# WHAT IS BEING ASKED:
Report every line of the records that contains the word "goes".

Extracted data entries:
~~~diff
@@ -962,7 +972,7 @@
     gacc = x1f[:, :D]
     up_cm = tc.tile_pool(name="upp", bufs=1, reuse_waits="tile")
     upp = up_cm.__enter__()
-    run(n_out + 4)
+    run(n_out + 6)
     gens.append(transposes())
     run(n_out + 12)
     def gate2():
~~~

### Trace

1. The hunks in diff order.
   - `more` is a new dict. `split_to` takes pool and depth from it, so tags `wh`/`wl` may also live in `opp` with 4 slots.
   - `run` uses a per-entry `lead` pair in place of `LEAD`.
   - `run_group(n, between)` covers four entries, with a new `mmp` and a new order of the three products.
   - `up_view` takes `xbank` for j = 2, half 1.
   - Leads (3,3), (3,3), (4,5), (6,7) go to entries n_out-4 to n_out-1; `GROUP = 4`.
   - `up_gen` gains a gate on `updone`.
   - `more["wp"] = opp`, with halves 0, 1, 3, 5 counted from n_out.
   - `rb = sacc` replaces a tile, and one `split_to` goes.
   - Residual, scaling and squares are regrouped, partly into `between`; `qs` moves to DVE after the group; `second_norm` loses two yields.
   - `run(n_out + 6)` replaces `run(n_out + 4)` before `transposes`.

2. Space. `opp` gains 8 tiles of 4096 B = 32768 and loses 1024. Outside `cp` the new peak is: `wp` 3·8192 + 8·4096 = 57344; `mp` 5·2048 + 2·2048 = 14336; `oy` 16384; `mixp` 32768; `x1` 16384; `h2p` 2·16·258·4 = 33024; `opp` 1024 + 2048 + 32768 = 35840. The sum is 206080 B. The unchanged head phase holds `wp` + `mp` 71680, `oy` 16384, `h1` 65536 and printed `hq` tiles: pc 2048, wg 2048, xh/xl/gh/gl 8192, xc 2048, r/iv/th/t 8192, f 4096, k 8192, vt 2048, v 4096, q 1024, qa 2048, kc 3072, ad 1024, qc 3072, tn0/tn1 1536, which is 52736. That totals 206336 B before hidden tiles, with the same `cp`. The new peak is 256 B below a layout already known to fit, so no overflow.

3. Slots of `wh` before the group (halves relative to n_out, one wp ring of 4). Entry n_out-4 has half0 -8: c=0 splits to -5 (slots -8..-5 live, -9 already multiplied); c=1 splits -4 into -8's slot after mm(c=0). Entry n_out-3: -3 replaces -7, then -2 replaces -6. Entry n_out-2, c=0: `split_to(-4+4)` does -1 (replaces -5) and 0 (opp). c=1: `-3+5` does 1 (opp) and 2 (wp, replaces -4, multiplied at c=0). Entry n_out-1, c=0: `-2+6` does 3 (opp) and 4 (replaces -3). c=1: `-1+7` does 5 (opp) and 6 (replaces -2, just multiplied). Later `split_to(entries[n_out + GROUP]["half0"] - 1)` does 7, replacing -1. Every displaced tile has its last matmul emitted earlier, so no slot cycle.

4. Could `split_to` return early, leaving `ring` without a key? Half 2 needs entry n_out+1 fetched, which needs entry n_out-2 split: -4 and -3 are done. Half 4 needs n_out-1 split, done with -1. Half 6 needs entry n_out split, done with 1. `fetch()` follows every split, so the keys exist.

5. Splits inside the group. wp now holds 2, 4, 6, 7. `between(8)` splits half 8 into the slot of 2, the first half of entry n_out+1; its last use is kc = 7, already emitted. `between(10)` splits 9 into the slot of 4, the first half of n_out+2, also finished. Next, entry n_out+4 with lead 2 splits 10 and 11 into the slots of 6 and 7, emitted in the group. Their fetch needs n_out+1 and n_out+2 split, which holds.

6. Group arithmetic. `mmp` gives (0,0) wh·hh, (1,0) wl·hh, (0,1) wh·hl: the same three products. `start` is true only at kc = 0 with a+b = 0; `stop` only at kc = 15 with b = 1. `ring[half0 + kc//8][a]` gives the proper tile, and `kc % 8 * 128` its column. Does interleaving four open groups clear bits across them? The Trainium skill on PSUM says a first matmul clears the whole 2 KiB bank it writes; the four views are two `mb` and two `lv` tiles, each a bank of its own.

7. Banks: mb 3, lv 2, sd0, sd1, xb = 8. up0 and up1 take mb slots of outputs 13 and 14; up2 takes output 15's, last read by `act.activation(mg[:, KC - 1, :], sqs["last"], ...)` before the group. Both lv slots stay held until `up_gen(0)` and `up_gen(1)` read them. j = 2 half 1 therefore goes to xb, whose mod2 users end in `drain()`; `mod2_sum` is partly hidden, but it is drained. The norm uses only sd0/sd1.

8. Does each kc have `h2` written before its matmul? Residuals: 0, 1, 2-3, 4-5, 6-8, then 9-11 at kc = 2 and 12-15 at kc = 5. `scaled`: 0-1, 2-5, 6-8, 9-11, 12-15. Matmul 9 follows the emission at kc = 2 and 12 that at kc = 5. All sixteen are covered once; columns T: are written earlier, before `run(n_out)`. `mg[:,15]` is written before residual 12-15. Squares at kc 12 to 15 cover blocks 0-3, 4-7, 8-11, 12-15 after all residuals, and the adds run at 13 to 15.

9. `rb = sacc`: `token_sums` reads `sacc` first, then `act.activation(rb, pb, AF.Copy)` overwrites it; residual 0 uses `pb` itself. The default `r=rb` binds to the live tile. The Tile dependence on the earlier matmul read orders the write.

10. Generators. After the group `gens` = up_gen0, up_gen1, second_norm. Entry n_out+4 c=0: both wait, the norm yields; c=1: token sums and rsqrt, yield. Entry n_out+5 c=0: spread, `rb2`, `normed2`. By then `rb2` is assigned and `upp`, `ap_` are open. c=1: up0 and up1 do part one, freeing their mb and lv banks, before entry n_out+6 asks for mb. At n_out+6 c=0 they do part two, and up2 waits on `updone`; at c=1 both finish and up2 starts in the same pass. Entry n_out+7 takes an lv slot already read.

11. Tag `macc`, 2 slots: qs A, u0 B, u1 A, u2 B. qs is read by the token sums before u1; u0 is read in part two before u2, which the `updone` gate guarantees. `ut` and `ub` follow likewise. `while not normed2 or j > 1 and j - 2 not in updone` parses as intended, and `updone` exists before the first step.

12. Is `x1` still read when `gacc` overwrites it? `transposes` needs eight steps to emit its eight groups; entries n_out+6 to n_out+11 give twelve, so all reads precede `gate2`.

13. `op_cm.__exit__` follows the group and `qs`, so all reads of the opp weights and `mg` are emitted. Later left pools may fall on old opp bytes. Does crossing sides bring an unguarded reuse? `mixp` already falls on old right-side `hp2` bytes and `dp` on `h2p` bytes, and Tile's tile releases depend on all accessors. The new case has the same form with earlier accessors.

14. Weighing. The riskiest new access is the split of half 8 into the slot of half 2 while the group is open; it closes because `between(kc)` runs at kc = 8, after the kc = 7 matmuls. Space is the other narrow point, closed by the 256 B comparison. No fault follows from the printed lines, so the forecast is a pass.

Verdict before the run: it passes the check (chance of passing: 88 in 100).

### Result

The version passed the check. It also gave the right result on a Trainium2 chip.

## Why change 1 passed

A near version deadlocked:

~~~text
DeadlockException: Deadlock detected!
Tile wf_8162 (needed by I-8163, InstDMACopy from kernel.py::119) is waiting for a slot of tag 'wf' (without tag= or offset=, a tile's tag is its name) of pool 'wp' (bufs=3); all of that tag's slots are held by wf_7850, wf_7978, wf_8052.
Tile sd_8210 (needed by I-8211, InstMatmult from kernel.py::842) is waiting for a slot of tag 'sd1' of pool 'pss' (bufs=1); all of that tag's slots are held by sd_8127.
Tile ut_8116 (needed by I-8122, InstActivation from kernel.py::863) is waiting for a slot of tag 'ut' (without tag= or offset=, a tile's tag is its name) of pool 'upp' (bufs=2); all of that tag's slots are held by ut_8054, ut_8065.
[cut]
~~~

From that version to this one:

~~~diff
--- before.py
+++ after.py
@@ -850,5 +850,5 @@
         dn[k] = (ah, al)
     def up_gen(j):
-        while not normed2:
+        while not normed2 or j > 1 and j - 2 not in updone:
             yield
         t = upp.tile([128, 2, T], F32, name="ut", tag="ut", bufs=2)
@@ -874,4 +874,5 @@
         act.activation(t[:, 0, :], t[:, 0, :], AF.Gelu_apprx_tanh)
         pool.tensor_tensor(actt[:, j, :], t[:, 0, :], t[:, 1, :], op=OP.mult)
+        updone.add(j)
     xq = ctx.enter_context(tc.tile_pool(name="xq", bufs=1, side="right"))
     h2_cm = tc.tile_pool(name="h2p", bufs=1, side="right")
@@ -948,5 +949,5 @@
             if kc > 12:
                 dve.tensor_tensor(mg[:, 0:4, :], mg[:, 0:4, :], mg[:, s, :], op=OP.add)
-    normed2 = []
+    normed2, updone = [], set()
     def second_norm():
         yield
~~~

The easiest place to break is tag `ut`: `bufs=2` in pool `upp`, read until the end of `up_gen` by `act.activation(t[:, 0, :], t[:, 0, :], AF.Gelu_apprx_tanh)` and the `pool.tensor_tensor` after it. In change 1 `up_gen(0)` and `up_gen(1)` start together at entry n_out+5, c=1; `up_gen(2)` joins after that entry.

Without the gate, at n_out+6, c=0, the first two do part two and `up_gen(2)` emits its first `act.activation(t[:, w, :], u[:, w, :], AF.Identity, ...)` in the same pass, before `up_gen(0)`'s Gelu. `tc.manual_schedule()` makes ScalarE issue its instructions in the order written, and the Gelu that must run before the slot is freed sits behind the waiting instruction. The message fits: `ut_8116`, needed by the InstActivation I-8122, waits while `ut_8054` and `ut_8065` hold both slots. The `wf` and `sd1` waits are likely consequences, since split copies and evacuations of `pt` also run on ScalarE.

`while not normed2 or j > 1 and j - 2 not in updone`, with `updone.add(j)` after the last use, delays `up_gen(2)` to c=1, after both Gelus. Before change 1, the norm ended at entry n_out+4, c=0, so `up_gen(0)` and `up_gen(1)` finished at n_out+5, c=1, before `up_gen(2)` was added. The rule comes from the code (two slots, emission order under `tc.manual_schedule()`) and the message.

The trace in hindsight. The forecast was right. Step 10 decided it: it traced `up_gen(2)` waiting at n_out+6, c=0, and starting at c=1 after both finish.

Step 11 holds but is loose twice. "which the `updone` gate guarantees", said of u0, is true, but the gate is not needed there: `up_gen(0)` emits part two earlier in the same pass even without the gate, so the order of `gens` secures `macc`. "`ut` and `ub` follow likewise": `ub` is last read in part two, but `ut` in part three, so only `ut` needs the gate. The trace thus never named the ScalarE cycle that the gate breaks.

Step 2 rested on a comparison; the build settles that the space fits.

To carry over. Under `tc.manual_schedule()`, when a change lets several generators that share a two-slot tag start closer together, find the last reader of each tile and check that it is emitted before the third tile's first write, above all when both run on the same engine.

# RESPONSE TO THE TASK:
   - `rb = sacc` replaces a tile, and one `split_to` goes.
7. Banks: mb 3, lv 2, sd0, sd1, xb = 8. up0 and up1 take mb slots of outputs 13 and 14; up2 takes output 15's, last read by `act.activation(mg[:, KC - 1, :], sqs["last"], ...)` before the group. Both lv slots stay held until `up_gen(0)` and `up_gen(1)` read them. j = 2 half 1 therefore goes to xb, whose mod2 users end in `drain()`; `mod2_sum` is partly hidden, but it is drained. The norm uses only sd0/sd1.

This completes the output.